== Given records ==
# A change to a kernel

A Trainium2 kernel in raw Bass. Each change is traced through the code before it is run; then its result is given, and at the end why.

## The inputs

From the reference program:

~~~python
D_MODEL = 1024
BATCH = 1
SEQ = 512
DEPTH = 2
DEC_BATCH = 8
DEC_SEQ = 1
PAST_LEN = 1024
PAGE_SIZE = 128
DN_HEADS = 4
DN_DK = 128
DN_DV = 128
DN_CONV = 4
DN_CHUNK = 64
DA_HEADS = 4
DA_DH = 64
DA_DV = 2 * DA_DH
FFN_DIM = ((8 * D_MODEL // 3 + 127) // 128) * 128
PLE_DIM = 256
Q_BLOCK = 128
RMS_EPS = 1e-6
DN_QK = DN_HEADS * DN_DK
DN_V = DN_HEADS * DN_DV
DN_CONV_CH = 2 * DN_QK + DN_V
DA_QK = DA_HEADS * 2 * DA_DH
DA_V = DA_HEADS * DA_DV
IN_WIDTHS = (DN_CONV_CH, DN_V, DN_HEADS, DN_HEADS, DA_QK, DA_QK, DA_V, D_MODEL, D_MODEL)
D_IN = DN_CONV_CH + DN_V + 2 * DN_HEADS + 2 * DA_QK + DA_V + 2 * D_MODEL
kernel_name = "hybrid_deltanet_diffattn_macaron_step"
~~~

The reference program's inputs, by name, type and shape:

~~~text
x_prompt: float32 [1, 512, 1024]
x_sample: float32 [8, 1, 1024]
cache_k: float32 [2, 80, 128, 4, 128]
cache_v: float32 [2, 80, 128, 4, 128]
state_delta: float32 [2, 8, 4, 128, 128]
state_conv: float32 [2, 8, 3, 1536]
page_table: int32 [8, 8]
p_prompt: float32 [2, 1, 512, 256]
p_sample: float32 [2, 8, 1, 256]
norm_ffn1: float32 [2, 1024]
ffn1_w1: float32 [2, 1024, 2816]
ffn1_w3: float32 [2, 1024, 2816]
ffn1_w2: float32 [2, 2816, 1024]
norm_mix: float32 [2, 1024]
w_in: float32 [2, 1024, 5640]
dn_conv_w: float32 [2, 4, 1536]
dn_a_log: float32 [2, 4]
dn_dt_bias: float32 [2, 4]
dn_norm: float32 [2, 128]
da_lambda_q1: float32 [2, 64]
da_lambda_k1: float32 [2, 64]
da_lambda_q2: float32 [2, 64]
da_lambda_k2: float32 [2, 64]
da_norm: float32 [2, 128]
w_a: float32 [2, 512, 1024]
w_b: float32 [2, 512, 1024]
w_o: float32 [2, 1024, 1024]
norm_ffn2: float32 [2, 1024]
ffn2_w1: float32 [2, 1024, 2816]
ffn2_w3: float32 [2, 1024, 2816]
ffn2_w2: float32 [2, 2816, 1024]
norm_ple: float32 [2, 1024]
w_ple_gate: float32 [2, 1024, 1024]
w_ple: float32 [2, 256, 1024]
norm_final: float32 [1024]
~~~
===
== Given records ==
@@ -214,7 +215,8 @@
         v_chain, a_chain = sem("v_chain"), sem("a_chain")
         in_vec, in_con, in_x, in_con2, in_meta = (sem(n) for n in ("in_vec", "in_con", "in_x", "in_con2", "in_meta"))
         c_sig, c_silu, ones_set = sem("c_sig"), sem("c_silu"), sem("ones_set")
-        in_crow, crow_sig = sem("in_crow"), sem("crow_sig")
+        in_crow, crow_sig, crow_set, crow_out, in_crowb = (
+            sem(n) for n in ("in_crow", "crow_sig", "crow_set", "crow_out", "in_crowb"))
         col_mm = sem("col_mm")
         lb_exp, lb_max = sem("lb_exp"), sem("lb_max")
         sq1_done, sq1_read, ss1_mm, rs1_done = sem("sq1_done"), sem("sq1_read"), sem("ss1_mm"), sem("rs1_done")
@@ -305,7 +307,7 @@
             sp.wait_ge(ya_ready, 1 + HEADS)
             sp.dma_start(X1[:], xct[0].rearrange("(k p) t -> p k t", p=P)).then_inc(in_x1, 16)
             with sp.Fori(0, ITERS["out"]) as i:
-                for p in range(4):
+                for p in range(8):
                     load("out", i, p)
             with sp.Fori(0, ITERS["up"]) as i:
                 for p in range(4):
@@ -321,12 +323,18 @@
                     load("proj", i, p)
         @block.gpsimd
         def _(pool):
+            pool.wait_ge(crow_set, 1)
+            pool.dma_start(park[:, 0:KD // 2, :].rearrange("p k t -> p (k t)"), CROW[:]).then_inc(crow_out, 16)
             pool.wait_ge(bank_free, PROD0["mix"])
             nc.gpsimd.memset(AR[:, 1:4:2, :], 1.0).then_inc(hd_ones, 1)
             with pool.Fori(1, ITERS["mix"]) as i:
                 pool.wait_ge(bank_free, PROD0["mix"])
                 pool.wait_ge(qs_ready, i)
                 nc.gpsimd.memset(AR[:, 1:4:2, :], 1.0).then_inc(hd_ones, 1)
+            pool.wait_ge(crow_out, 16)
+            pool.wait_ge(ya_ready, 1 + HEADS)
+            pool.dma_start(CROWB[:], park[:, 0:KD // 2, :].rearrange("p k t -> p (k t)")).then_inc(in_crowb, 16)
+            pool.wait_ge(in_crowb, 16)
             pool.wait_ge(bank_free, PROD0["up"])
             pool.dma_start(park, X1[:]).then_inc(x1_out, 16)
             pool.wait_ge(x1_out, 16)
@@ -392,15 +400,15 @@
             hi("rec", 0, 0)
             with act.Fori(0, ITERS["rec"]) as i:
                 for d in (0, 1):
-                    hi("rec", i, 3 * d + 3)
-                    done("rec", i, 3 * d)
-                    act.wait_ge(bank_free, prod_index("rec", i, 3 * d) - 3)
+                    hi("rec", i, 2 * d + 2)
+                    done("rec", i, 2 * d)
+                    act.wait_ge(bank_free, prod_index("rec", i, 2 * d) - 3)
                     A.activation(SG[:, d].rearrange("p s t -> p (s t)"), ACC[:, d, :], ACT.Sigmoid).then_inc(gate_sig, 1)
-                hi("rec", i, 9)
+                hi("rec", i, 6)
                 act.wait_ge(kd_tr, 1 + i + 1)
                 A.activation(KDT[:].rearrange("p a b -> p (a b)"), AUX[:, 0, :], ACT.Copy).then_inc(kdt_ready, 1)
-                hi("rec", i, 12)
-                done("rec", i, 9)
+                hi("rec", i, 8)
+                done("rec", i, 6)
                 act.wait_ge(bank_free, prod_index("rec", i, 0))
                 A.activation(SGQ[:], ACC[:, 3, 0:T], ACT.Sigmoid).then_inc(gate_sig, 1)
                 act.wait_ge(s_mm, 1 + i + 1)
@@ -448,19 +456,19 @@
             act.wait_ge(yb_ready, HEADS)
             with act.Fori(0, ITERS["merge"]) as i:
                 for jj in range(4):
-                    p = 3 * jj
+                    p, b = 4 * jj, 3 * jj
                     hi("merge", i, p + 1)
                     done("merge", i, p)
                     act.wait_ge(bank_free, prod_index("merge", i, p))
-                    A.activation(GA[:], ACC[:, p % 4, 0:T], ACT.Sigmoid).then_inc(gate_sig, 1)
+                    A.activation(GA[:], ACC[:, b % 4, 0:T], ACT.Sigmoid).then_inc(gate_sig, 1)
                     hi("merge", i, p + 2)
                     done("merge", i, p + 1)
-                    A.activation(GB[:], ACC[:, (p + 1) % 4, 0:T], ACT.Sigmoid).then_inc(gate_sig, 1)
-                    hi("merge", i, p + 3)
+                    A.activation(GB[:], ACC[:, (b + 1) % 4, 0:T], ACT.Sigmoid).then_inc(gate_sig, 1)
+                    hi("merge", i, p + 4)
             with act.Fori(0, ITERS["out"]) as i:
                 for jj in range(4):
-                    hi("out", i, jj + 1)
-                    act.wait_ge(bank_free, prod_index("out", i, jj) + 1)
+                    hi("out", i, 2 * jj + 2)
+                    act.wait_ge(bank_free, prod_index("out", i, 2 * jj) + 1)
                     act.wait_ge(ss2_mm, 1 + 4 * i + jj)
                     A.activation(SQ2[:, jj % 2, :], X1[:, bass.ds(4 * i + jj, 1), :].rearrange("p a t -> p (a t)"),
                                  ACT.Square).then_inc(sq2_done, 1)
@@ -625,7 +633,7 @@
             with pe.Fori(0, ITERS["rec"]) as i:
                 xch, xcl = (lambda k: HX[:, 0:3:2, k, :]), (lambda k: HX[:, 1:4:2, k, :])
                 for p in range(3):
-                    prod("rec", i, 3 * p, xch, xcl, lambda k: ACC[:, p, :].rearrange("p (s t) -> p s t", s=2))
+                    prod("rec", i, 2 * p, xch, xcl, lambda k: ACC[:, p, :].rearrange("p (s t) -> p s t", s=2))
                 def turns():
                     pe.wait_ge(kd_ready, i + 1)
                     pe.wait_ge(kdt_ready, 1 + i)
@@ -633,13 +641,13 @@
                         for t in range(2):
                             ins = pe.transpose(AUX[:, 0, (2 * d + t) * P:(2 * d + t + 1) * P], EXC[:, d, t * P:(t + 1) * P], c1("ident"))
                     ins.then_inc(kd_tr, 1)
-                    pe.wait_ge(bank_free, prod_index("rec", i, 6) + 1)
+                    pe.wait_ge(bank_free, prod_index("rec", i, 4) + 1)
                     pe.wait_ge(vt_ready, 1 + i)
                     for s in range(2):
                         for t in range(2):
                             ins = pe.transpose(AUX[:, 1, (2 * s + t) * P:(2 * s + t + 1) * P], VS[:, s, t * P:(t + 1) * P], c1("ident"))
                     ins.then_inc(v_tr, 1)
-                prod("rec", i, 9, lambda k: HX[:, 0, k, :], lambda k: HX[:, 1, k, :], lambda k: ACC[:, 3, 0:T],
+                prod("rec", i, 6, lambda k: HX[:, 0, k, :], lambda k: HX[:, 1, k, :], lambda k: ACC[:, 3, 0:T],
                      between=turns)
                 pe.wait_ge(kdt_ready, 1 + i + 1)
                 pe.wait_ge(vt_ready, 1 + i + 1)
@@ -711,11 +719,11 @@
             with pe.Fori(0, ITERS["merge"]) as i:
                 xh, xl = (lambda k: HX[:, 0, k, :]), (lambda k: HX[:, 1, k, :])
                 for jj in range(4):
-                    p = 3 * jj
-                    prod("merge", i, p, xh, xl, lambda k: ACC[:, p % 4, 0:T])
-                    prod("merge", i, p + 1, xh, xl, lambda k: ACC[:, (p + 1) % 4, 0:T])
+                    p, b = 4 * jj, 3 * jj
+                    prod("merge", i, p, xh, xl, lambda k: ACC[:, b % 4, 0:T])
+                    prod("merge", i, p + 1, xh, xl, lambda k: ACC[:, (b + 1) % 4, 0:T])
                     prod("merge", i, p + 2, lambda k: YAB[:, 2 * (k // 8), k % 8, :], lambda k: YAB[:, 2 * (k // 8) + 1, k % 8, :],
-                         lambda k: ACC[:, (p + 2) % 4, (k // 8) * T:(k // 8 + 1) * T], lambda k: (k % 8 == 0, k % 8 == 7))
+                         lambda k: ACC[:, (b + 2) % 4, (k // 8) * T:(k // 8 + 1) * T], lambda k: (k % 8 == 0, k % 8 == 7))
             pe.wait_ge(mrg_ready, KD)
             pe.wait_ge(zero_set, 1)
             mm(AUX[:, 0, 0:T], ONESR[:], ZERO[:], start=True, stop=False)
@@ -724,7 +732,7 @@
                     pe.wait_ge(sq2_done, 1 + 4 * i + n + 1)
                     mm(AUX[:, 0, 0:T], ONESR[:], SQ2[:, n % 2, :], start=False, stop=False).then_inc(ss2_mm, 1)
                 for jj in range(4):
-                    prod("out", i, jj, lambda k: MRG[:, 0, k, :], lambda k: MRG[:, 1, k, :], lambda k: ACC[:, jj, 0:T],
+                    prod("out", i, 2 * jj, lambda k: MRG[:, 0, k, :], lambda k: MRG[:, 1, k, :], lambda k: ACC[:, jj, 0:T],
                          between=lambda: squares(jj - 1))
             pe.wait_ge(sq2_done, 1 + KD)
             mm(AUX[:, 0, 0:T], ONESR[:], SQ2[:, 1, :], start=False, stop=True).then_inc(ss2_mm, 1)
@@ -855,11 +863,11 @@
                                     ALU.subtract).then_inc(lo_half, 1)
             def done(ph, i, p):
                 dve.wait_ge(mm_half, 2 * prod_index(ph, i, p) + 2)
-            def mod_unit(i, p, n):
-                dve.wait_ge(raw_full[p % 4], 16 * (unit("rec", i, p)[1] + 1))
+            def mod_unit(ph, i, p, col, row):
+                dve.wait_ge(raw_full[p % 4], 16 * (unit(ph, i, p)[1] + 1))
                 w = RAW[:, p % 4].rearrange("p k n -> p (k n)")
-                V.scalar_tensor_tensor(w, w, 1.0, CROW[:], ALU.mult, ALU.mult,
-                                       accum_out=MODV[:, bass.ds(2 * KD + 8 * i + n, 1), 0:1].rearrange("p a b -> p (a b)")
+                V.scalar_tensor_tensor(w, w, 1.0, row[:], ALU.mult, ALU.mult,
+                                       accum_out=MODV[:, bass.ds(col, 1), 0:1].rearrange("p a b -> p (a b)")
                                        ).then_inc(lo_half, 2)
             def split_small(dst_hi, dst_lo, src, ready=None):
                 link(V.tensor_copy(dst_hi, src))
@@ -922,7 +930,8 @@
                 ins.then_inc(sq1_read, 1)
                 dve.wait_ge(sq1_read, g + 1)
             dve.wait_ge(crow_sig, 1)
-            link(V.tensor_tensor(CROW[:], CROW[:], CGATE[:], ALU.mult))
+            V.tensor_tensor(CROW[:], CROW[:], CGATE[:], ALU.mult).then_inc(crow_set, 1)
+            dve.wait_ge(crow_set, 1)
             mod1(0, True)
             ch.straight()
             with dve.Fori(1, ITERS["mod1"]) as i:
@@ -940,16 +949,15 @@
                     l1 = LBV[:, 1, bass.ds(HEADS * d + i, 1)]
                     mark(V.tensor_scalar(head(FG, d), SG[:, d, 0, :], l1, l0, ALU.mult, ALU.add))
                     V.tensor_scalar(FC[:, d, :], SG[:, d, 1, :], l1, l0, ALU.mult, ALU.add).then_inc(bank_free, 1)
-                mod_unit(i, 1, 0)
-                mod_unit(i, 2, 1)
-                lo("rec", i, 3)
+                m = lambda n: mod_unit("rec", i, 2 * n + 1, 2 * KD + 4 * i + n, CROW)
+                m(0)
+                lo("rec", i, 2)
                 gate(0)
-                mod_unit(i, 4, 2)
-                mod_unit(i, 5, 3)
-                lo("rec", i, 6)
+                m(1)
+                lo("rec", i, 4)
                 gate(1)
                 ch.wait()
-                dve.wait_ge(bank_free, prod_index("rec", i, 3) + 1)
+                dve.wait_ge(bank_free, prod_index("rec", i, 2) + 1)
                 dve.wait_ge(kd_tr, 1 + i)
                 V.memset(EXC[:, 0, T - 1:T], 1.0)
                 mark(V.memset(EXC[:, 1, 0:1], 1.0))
===
Aim of the task
Locate the lines above that hold the word "CGATE". Show every one of them.

Output for this exercise
-            link(V.tensor_tensor(CROW[:], CROW[:], CGATE[:], ALU.mult))
+            V.tensor_tensor(CROW[:], CROW[:], CGATE[:], ALU.mult).then_inc(crow_set, 1)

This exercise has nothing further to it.